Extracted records
━━━
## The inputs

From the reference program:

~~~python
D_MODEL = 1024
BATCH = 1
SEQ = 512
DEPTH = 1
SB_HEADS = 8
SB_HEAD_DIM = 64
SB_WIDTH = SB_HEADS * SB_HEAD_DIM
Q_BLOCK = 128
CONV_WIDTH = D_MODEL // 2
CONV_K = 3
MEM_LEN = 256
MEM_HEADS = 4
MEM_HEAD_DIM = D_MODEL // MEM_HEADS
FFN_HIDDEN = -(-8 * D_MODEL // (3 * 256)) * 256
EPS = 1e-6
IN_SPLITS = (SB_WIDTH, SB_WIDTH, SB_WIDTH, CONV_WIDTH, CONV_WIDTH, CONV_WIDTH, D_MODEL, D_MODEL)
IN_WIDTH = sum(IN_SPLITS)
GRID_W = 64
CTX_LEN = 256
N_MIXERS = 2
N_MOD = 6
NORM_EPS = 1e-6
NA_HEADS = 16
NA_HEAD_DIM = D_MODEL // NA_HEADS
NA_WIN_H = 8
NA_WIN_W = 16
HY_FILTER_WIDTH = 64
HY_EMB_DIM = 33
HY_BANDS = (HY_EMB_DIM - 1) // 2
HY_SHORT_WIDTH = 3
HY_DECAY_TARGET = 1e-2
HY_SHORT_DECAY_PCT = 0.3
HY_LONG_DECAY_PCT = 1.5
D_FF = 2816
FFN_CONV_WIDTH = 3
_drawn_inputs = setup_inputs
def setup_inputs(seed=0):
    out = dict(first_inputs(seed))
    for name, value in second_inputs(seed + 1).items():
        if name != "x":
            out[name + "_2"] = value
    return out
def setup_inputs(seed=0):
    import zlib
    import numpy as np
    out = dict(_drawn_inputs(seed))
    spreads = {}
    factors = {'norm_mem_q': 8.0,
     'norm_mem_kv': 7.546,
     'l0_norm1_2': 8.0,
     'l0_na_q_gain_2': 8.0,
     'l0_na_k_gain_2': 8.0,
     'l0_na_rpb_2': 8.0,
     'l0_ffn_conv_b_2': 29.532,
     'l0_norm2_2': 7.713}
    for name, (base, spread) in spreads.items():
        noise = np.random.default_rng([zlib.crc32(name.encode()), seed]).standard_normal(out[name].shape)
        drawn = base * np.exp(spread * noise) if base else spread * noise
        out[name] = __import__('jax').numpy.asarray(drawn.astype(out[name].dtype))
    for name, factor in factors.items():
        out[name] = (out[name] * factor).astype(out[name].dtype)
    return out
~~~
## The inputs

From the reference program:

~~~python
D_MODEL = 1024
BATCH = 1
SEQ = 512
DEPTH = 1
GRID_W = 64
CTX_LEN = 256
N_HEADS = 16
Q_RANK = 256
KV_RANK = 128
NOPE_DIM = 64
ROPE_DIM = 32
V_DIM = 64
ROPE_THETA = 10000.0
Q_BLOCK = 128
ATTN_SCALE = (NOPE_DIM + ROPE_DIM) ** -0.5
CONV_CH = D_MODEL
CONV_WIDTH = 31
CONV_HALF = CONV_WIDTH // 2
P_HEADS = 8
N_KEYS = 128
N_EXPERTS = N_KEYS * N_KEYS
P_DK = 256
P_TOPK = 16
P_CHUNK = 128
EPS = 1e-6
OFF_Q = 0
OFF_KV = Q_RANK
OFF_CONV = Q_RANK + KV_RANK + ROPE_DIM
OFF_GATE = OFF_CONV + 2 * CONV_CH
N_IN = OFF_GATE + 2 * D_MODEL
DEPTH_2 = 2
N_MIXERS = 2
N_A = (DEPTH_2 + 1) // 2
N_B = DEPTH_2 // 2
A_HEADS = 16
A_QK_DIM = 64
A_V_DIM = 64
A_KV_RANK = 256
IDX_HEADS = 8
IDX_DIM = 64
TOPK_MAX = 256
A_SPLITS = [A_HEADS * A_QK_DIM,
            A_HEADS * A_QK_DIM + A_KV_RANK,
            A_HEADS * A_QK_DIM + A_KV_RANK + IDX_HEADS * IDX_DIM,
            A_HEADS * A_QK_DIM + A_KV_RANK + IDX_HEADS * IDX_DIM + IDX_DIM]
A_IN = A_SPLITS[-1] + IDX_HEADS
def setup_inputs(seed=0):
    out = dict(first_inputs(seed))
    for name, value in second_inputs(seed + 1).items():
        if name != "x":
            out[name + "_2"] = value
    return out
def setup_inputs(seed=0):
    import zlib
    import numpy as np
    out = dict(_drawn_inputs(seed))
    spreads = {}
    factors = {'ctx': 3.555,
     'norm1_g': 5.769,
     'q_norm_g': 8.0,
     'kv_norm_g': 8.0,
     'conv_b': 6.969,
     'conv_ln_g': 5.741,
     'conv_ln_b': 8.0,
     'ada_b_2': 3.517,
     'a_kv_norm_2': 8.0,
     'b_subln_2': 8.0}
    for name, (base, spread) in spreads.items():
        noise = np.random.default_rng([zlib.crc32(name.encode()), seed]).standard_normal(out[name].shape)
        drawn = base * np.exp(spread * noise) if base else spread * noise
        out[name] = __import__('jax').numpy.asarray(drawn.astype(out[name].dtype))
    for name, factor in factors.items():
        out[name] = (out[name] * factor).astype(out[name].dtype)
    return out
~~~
━━━
> **Task description**: Please write out, exactly as they appear above, only the lines in the stretch from the line with "Q_RANK = 256" through the line with "A_V_DIM = 64".

> **Exercise result**:
Q_RANK = 256
KV_RANK = 128
NOPE_DIM = 64
ROPE_DIM = 32
V_DIM = 64
ROPE_THETA = 10000.0
Q_BLOCK = 128
ATTN_SCALE = (NOPE_DIM + ROPE_DIM) ** -0.5
CONV_CH = D_MODEL
CONV_WIDTH = 31
CONV_HALF = CONV_WIDTH // 2
P_HEADS = 8
N_KEYS = 128
N_EXPERTS = N_KEYS * N_KEYS
P_DK = 256
P_TOPK = 16
P_CHUNK = 128
EPS = 1e-6
OFF_Q = 0
OFF_KV = Q_RANK
OFF_CONV = Q_RANK + KV_RANK + ROPE_DIM
OFF_GATE = OFF_CONV + 2 * CONV_CH
N_IN = OFF_GATE + 2 * D_MODEL
DEPTH_2 = 2
N_MIXERS = 2
N_A = (DEPTH_2 + 1) // 2
N_B = DEPTH_2 // 2
A_HEADS = 16
A_QK_DIM = 64
A_V_DIM = 64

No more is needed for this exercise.